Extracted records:
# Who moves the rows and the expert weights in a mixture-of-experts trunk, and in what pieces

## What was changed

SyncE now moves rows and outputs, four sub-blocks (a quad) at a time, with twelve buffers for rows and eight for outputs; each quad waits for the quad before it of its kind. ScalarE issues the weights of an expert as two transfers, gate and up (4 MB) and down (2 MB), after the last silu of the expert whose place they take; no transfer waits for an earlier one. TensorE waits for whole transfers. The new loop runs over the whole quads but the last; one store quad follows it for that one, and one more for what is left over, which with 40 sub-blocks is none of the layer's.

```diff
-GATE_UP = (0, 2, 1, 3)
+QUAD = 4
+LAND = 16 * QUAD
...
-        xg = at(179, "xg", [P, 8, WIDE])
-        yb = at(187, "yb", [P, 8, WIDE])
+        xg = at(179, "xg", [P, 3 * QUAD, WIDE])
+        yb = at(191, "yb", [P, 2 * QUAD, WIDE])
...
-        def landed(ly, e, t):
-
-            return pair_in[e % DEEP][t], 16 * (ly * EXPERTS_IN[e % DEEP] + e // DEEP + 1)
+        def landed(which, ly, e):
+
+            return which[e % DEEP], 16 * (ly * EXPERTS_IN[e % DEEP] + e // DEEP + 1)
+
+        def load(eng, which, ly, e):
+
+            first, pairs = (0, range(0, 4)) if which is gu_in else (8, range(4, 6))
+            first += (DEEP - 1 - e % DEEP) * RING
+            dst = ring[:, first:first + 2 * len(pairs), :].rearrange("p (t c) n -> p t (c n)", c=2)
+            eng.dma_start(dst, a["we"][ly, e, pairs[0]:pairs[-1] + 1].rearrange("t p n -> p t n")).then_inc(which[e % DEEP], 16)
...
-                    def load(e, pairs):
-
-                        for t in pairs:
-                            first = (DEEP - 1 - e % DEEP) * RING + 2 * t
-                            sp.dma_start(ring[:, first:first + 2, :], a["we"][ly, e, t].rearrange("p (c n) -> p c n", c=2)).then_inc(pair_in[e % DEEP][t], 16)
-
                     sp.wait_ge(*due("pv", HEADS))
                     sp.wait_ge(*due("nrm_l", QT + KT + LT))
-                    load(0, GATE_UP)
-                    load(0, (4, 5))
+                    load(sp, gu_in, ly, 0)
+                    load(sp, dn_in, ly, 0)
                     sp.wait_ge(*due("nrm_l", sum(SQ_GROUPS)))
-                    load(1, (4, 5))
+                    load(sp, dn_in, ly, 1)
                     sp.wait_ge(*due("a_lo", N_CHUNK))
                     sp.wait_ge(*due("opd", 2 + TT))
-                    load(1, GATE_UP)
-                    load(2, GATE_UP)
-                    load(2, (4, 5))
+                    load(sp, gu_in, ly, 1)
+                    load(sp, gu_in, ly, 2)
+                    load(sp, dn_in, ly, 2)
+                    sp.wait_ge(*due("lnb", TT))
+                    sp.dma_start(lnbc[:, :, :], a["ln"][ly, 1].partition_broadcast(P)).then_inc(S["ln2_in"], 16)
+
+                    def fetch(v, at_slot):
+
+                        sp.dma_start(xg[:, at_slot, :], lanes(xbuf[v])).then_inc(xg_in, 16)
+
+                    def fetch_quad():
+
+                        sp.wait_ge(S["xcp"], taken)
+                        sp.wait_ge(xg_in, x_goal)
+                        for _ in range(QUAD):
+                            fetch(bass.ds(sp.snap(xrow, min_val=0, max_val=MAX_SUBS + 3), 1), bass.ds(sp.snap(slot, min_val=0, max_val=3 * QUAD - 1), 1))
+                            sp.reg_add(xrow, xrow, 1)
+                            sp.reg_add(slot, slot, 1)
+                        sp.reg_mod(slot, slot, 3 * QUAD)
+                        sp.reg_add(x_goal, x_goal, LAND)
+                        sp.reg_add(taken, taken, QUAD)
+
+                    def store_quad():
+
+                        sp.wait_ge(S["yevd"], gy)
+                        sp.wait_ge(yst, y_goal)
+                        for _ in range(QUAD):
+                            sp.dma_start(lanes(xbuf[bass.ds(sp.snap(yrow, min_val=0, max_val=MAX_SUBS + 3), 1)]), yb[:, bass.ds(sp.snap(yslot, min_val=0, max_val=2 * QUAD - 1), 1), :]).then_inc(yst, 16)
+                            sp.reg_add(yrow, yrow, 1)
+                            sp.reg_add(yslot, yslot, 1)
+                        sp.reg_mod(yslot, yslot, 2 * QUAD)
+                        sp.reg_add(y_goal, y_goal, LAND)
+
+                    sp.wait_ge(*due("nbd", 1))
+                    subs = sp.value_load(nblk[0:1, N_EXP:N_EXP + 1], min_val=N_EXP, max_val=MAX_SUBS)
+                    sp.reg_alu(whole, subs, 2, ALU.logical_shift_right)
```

* * *

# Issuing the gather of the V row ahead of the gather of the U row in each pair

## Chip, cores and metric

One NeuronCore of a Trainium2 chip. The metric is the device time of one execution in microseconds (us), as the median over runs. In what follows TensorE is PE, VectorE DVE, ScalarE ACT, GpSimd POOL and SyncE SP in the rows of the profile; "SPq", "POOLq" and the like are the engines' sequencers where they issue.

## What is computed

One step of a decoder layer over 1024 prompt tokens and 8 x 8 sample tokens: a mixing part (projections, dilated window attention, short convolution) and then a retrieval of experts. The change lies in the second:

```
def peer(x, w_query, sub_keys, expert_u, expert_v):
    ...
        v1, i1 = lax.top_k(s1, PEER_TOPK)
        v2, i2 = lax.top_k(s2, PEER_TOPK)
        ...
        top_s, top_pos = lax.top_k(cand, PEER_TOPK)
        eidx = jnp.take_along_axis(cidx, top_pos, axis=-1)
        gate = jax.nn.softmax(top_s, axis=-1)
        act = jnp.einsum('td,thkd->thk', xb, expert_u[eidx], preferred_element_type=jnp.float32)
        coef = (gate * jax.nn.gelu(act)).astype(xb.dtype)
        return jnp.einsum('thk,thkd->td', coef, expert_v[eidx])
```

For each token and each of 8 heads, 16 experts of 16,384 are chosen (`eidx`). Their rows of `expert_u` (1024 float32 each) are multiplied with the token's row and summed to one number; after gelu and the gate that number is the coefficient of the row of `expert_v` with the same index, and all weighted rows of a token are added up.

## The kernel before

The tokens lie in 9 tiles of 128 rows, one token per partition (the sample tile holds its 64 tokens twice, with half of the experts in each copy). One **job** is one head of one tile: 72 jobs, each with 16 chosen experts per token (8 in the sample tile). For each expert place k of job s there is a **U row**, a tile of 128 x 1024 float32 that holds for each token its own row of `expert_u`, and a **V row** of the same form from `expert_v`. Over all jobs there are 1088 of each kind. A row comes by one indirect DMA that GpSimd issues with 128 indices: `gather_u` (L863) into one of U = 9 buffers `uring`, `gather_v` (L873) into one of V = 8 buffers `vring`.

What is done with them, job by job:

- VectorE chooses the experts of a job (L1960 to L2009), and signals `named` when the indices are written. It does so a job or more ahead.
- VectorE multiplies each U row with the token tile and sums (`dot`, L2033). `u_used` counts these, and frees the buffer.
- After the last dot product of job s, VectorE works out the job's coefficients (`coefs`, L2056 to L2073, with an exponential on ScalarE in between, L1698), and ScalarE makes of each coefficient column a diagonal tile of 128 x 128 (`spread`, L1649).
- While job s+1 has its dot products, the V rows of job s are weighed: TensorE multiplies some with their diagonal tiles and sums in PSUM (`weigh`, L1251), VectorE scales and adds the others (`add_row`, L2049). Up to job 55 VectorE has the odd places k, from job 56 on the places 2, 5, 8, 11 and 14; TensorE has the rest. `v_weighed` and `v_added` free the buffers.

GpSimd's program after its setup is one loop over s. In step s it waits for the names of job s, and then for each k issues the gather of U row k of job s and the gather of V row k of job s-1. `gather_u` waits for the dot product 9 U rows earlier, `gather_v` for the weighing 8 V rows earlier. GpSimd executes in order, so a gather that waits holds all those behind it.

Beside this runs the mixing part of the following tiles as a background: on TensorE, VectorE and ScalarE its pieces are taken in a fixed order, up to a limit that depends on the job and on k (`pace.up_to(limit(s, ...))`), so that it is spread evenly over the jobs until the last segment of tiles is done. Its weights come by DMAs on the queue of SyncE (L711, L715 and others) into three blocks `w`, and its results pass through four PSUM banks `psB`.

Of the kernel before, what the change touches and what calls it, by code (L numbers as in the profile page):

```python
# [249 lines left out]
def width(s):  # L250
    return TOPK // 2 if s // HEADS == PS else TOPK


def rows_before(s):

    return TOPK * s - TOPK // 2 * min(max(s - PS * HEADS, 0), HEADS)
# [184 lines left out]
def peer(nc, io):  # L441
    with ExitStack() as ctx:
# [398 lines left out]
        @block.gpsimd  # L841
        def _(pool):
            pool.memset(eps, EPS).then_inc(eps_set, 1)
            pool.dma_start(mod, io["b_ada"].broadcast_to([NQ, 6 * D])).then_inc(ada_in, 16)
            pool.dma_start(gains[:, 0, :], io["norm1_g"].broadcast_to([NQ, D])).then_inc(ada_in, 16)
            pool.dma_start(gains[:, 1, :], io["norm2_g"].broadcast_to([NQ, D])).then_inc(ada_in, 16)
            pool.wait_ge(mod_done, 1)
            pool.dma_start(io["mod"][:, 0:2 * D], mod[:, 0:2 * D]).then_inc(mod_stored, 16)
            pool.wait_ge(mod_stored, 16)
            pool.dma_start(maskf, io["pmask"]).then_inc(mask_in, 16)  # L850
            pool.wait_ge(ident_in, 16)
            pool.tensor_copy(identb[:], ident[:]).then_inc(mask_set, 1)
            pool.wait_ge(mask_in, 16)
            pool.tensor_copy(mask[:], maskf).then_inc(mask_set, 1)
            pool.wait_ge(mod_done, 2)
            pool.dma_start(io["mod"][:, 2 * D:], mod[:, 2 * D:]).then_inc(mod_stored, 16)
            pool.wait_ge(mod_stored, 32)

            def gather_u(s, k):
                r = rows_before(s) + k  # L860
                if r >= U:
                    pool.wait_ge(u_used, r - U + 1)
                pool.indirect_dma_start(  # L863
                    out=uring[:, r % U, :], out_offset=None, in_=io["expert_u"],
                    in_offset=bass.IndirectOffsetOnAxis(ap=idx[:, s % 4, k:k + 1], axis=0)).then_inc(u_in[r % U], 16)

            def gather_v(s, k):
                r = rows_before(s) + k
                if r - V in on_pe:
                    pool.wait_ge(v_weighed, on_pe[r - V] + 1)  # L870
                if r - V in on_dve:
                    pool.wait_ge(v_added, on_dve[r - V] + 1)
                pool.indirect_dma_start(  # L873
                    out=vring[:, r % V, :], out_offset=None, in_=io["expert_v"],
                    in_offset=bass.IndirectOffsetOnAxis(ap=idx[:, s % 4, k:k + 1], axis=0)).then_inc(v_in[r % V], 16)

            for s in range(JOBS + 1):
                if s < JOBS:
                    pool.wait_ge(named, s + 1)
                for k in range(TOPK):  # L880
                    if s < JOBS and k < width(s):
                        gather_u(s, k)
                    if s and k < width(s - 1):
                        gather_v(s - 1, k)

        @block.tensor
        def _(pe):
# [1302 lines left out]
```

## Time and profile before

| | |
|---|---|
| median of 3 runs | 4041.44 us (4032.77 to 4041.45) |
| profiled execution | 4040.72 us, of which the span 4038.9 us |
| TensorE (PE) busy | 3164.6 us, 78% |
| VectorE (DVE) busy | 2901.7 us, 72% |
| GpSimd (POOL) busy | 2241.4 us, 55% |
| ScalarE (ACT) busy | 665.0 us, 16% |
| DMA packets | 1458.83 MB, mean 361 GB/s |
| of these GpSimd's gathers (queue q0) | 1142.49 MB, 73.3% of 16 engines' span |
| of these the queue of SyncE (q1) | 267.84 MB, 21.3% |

What this task involves:
Please transcribe only the lines in the records above running from the line that has "One step of" through the line that has "## The kernel before", both included, exactly as they appear.

Exercise response:
One step of a decoder layer over 1024 prompt tokens and 8 x 8 sample tokens: a mixing part (projections, dilated window attention, short convolution) and then a retrieval of experts. The change lies in the second:

```
def peer(x, w_query, sub_keys, expert_u, expert_v):
    ...
        v1, i1 = lax.top_k(s1, PEER_TOPK)
        v2, i2 = lax.top_k(s2, PEER_TOPK)
        ...
        top_s, top_pos = lax.top_k(cand, PEER_TOPK)
        eidx = jnp.take_along_axis(cidx, top_pos, axis=-1)
        gate = jax.nn.softmax(top_s, axis=-1)
        act = jnp.einsum('td,thkd->thk', xb, expert_u[eidx], preferred_element_type=jnp.float32)
        coef = (gate * jax.nn.gelu(act)).astype(xb.dtype)
        return jnp.einsum('thk,thkd->td', coef, expert_v[eidx])
```

For each token and each of 8 heads, 16 experts of 16,384 are chosen (`eidx`). Their rows of `expert_u` (1024 float32 each) are multiplied with the token's row and summed to one number; after gelu and the gate that number is the coefficient of the row of `expert_v` with the same index, and all weighted rows of a token are added up.

## The kernel before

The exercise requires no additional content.